Nothing but the lines from the top of the following entries through the line with "3. Is the row" should be printed, exactly as they are.

────────────────────────────────────────

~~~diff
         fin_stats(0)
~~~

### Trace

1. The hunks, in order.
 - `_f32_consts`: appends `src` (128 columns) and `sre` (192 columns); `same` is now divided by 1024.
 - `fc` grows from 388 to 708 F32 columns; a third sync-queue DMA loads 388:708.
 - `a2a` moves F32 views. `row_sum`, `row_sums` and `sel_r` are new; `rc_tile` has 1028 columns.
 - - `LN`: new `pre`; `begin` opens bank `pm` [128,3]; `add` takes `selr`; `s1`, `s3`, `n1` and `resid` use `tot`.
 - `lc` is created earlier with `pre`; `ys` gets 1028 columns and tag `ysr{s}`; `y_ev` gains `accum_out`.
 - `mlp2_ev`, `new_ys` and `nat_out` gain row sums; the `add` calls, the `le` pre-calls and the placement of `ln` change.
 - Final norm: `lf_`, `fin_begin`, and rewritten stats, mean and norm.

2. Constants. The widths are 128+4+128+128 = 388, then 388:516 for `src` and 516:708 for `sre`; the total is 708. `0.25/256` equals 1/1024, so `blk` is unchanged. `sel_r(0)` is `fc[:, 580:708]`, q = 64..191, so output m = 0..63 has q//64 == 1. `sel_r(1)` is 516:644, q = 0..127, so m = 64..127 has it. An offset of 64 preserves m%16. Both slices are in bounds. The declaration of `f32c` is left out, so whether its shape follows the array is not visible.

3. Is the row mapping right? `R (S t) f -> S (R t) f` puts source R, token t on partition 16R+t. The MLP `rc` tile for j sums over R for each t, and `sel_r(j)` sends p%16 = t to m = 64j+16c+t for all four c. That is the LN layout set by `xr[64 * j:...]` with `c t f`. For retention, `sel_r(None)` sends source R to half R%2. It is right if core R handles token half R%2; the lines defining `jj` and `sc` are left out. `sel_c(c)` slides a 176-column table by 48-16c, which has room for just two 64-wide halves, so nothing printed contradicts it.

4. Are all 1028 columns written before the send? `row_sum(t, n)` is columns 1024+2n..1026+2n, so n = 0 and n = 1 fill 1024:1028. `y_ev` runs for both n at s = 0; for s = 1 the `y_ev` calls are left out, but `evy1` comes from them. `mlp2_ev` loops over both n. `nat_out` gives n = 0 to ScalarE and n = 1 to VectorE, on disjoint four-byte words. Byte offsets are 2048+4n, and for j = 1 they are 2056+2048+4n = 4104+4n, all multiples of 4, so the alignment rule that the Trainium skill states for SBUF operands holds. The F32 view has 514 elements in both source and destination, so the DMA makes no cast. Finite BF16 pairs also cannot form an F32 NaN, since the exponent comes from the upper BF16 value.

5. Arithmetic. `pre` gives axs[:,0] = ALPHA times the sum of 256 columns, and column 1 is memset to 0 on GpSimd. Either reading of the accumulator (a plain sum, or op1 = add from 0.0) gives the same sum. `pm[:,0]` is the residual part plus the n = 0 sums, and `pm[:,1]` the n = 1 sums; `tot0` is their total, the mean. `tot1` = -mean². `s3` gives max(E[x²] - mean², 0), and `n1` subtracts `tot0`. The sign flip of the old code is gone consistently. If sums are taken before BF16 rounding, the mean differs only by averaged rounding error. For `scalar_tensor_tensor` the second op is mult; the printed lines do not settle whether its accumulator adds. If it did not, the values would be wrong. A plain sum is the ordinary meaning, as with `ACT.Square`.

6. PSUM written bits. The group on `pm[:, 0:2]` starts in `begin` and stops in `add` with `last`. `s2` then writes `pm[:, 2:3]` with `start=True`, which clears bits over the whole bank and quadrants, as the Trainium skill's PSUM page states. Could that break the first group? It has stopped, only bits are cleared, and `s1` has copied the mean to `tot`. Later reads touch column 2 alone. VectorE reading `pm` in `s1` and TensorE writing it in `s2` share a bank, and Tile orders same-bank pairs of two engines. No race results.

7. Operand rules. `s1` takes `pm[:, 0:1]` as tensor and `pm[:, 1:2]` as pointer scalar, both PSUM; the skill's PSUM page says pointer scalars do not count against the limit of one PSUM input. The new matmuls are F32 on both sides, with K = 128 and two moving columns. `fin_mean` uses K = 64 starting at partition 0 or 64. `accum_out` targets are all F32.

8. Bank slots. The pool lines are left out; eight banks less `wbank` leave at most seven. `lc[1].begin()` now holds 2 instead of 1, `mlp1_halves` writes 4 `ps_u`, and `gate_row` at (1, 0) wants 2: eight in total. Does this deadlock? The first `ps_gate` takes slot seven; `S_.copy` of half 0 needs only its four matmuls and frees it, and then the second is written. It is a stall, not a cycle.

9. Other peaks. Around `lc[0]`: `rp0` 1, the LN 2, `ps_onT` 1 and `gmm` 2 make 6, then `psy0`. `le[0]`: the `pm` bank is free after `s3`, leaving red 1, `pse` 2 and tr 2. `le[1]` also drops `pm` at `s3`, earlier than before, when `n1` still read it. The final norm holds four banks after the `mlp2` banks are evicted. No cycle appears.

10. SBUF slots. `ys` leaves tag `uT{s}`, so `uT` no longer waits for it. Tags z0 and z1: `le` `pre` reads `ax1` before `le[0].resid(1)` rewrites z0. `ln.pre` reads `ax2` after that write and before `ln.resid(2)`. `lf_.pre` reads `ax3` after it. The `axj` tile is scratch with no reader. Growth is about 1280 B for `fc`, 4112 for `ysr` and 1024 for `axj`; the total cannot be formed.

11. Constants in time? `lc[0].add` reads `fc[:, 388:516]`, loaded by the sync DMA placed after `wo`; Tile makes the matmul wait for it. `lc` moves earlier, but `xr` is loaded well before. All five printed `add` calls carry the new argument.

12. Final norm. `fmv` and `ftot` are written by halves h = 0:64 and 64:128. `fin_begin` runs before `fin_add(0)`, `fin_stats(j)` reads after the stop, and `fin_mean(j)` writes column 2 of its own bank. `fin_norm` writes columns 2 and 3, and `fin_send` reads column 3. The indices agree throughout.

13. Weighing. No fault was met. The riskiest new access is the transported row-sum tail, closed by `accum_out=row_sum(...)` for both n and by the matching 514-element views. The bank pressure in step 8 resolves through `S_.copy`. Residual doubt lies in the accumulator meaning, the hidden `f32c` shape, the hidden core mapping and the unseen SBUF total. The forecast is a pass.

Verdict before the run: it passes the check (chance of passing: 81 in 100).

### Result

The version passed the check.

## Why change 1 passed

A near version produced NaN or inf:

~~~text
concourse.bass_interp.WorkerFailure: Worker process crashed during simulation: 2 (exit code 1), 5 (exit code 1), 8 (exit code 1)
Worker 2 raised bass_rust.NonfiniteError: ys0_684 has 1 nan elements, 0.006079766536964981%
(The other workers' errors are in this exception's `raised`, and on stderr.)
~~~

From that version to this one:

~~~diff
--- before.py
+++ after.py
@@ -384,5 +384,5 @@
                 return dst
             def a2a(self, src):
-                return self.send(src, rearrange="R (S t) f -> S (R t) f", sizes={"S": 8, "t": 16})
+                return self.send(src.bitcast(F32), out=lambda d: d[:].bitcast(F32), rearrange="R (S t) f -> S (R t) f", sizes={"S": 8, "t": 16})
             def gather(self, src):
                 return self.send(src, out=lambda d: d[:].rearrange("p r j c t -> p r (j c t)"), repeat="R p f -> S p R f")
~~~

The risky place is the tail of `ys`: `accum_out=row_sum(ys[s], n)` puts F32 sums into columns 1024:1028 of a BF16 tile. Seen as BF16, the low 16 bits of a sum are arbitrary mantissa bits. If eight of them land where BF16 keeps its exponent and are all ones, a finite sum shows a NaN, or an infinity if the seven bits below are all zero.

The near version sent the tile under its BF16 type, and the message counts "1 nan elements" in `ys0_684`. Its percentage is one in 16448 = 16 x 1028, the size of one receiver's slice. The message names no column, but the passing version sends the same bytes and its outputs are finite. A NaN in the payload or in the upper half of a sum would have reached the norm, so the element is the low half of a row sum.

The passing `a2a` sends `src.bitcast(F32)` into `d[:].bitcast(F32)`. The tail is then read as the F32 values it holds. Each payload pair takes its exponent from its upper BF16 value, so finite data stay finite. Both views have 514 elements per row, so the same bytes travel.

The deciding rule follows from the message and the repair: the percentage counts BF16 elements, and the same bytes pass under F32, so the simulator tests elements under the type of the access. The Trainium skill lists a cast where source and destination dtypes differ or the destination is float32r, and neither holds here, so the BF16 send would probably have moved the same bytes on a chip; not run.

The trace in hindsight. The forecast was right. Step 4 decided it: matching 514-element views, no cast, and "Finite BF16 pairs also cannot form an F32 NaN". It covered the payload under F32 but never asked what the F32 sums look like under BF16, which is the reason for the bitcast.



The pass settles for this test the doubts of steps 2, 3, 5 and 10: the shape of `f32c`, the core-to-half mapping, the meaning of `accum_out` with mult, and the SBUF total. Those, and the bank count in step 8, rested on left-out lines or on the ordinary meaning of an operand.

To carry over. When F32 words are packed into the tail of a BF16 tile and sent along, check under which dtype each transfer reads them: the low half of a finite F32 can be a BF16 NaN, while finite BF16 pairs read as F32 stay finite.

────────────────────────────────────────

OUTPUT BELOW —
~~~diff
         fin_stats(0)
~~~

### Trace

1. The hunks, in order.
 - `_f32_consts`: appends `src` (128 columns) and `sre` (192 columns); `same` is now divided by 1024.
 - `fc` grows from 388 to 708 F32 columns; a third sync-queue DMA loads 388:708.
 - `a2a` moves F32 views. `row_sum`, `row_sums` and `sel_r` are new; `rc_tile` has 1028 columns.
 - - `LN`: new `pre`; `begin` opens bank `pm` [128,3]; `add` takes `selr`; `s1`, `s3`, `n1` and `resid` use `tot`.
 - `lc` is created earlier with `pre`; `ys` gets 1028 columns and tag `ysr{s}`; `y_ev` gains `accum_out`.
 - `mlp2_ev`, `new_ys` and `nat_out` gain row sums; the `add` calls, the `le` pre-calls and the placement of `ln` change.
 - Final norm: `lf_`, `fin_begin`, and rewritten stats, mean and norm.

2. Constants. The widths are 128+4+128+128 = 388, then 388:516 for `src` and 516:708 for `sre`; the total is 708. `0.25/256` equals 1/1024, so `blk` is unchanged. `sel_r(0)` is `fc[:, 580:708]`, q = 64..191, so output m = 0..63 has q//64 == 1. `sel_r(1)` is 516:644, q = 0..127, so m = 64..127 has it. An offset of 64 preserves m%16. Both slices are in bounds. The declaration of `f32c` is left out, so whether its shape follows the array is not visible.

3. Is the row mapping right? `R (S t) f -> S (R t) f` puts source R, token t on partition 16R+t. The MLP `rc` tile for j sums over R for each t, and `sel_r(j)` sends p%16 = t to m = 64j+16c+t for all four c. That is the LN layout set by `xr[64 * j:...]` with `c t f`. For retention, `sel_r(None)` sends source R to half R%2. It is right if core R handles token half R%2; the lines defining `jj` and `sc` are left out. `sel_c(c)` slides a 176-column table by 48-16c, which has room for just two 64-wide halves, so nothing printed contradicts it.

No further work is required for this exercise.